What to work on –
Please set the lines down again exactly, from the top of the entries through the line that contains "h], start=True, stop=True)".

━━━━━ Material shown ━━━━━

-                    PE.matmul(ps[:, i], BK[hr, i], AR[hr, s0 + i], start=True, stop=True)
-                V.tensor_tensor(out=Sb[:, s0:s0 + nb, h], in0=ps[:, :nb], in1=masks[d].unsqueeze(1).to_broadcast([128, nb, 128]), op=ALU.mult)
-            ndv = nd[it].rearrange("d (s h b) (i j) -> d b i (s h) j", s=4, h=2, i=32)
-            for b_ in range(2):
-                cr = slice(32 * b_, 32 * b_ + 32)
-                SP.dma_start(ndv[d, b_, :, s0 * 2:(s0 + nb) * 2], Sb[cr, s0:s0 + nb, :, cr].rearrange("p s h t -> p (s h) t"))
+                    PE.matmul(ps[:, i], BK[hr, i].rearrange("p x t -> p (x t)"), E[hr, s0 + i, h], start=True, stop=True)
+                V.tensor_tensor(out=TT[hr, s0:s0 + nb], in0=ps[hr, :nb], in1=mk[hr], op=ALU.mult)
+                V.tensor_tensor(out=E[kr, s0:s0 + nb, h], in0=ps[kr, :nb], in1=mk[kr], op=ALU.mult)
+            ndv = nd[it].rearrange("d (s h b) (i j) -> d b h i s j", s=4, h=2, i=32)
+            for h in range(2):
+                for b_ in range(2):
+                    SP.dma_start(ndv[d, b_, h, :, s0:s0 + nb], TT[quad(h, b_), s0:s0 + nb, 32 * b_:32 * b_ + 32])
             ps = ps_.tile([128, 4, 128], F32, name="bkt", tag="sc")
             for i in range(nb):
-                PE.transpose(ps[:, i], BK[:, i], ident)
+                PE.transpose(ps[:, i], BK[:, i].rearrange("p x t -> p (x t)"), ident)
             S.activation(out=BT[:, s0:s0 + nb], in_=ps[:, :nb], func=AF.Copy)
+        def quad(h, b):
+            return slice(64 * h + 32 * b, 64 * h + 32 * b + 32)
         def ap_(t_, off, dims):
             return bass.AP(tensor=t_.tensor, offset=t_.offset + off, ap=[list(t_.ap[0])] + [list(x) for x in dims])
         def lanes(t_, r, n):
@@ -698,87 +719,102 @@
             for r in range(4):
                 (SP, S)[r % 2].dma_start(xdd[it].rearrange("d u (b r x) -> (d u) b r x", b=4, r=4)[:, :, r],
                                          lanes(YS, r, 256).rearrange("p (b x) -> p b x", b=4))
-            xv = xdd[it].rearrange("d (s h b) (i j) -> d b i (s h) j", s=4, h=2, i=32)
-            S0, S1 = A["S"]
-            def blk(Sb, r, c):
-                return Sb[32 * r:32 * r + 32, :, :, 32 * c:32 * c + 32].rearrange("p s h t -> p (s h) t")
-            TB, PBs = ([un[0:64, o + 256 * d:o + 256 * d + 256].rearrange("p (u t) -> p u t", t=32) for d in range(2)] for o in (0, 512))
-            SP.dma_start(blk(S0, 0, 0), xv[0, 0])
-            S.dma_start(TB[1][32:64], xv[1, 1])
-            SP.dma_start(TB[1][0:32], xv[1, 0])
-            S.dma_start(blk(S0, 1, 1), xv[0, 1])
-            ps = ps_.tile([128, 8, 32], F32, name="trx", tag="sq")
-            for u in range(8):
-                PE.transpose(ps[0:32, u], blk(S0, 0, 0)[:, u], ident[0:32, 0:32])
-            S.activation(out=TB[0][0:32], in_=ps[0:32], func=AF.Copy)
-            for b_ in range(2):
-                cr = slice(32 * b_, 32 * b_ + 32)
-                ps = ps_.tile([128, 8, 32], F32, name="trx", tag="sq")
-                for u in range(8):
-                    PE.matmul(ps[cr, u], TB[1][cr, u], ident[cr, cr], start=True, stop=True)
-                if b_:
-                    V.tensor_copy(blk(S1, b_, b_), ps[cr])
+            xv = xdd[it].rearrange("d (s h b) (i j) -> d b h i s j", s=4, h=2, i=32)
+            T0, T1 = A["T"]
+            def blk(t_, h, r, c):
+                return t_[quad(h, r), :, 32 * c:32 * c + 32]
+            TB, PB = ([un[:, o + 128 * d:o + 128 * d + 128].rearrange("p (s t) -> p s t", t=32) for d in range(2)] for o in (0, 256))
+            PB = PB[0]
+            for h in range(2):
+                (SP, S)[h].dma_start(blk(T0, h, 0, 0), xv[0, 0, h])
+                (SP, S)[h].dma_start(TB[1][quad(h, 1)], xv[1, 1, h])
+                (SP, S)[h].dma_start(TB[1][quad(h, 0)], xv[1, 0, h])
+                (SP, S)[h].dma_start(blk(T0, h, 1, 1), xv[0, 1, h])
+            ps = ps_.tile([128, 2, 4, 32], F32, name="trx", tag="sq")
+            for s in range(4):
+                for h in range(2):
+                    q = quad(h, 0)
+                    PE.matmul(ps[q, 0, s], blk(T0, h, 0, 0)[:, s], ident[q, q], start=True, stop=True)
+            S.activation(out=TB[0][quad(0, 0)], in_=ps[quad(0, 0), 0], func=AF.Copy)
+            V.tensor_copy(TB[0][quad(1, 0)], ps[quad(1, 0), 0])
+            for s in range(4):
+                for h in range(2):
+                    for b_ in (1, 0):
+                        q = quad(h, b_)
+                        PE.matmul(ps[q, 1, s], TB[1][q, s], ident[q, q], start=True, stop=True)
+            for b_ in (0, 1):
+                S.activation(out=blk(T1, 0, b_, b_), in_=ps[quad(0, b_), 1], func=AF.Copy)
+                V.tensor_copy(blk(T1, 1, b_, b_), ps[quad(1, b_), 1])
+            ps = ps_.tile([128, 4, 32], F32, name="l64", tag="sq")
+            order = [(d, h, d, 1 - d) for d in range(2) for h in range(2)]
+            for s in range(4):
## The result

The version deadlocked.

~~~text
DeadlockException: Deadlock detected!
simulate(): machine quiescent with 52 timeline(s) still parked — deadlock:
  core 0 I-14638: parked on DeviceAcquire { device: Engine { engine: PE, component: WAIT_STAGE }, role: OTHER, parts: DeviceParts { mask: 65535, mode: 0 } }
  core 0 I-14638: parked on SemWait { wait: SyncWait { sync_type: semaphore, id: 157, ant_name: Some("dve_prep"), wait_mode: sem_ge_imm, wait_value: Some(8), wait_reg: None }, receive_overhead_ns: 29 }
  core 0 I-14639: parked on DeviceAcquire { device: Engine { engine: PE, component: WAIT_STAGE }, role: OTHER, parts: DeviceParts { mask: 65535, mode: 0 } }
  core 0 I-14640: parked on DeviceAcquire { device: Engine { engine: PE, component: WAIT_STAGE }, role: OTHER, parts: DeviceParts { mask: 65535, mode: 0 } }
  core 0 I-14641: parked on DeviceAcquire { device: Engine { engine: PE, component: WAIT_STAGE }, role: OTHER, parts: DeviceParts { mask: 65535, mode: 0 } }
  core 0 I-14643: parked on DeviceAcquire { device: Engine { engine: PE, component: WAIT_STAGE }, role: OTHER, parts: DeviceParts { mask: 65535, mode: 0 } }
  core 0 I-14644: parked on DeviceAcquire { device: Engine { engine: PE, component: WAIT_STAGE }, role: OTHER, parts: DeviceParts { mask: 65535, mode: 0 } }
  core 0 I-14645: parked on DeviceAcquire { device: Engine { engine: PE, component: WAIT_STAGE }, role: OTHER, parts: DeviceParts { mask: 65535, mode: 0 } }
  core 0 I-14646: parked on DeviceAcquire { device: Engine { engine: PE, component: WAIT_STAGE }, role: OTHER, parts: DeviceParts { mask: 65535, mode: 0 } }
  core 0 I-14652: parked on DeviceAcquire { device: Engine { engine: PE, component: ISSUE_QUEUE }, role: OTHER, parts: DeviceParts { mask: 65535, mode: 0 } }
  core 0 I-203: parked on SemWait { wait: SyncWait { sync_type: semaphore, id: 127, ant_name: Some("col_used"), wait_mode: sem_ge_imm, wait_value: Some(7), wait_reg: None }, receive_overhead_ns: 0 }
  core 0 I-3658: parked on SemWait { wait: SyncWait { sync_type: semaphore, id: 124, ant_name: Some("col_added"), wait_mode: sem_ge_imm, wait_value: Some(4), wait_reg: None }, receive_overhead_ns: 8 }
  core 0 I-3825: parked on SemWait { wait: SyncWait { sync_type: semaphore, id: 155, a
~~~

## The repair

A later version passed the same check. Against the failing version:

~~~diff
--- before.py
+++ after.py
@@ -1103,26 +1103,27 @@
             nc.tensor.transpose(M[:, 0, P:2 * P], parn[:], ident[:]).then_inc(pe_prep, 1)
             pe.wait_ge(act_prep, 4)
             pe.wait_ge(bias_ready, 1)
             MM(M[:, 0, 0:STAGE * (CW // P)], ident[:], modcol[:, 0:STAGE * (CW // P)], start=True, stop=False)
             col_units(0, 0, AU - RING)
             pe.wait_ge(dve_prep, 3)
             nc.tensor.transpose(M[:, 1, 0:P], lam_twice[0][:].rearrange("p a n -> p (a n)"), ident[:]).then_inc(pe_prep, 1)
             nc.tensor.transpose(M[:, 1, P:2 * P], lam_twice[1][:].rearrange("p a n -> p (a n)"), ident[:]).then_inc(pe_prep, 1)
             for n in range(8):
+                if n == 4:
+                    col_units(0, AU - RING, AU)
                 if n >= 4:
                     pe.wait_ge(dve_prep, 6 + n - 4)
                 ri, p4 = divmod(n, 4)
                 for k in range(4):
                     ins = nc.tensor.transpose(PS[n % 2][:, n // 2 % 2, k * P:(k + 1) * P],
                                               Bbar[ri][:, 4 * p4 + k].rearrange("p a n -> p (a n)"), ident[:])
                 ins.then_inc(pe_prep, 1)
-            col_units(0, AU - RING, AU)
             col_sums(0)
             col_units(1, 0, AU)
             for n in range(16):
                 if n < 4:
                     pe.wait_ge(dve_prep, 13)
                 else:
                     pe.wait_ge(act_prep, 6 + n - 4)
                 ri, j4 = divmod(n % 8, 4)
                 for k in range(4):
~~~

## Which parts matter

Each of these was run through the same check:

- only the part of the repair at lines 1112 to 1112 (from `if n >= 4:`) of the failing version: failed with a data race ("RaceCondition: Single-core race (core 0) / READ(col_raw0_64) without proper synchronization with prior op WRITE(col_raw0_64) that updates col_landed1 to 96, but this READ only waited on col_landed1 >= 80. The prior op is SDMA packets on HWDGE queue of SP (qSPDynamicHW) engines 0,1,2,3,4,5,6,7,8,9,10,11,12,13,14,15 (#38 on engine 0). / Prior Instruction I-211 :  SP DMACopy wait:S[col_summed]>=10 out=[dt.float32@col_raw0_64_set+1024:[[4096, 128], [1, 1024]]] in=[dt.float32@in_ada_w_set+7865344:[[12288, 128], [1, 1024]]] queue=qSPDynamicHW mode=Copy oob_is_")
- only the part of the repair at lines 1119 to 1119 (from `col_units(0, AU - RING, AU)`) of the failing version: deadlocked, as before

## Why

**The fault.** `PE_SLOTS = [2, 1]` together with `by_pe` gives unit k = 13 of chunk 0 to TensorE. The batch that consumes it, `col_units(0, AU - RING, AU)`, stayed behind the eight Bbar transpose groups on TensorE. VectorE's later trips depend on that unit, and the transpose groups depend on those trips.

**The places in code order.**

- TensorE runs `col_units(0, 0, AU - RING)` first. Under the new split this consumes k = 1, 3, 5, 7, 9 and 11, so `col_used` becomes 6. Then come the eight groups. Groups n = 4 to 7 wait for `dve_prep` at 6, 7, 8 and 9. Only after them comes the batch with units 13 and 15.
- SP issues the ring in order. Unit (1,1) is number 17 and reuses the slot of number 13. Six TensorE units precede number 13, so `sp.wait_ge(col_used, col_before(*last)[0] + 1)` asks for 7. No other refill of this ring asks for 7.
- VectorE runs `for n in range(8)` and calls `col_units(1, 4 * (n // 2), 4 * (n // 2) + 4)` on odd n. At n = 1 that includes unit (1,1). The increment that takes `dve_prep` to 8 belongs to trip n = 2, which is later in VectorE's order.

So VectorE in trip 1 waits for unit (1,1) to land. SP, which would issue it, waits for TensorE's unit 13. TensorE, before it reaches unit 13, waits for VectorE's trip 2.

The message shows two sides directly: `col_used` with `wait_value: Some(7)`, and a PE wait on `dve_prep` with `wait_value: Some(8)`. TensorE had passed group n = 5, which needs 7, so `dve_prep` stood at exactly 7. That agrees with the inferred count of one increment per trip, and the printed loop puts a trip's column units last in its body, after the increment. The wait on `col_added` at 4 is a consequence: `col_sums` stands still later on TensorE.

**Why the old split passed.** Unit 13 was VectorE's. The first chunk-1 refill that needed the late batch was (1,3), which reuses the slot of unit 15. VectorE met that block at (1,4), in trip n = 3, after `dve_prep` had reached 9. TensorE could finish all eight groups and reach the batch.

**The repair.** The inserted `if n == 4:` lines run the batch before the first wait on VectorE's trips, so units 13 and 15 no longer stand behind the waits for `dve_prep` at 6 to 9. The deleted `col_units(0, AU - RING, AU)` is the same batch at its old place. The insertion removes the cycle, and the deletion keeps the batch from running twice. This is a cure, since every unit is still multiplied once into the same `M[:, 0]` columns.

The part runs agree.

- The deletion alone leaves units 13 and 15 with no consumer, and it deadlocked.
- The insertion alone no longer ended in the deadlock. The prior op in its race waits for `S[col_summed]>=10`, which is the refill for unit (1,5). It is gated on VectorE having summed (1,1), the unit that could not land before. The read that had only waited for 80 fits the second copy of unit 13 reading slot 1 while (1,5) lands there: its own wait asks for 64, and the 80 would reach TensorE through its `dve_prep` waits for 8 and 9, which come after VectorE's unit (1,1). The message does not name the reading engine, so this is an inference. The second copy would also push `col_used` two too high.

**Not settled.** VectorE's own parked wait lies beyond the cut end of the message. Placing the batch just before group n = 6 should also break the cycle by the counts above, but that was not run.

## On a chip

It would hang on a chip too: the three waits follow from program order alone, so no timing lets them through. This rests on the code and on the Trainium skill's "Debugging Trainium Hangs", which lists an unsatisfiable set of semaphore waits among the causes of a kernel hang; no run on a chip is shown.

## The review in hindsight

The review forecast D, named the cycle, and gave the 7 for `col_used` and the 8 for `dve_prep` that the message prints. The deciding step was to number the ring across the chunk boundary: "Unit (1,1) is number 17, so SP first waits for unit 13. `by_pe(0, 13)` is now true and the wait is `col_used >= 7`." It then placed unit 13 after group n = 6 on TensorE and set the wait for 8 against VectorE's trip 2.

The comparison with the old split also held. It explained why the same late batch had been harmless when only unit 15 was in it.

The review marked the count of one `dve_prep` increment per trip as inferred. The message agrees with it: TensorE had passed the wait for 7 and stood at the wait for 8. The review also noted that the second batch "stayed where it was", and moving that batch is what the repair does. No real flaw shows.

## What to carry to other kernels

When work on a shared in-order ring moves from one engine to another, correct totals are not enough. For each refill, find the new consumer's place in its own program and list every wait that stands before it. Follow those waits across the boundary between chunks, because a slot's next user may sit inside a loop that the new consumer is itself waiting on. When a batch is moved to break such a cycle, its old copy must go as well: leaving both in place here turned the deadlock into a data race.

━━━━━

Final answer –
-                    PE.matmul(ps[:, i], BK[hr, i], AR[hr, s0 + i], start=True, stop=True)
-                V.tensor_tensor(out=Sb[:, s0:s0 + nb, h], in0=ps[:, :nb], in1=masks[d].unsqueeze(1).to_broadcast([128, nb, 128]), op=ALU.mult)
-            ndv = nd[it].rearrange("d (s h b) (i j) -> d b i (s h) j", s=4, h=2, i=32)
-            for b_ in range(2):
-                cr = slice(32 * b_, 32 * b_ + 32)
-                SP.dma_start(ndv[d, b_, :, s0 * 2:(s0 + nb) * 2], Sb[cr, s0:s0 + nb, :, cr].rearrange("p s h t -> p (s h) t"))
+                    PE.matmul(ps[:, i], BK[hr, i].rearrange("p x t -> p (x t)"), E[hr, s0 + i, h], start=True, stop=True)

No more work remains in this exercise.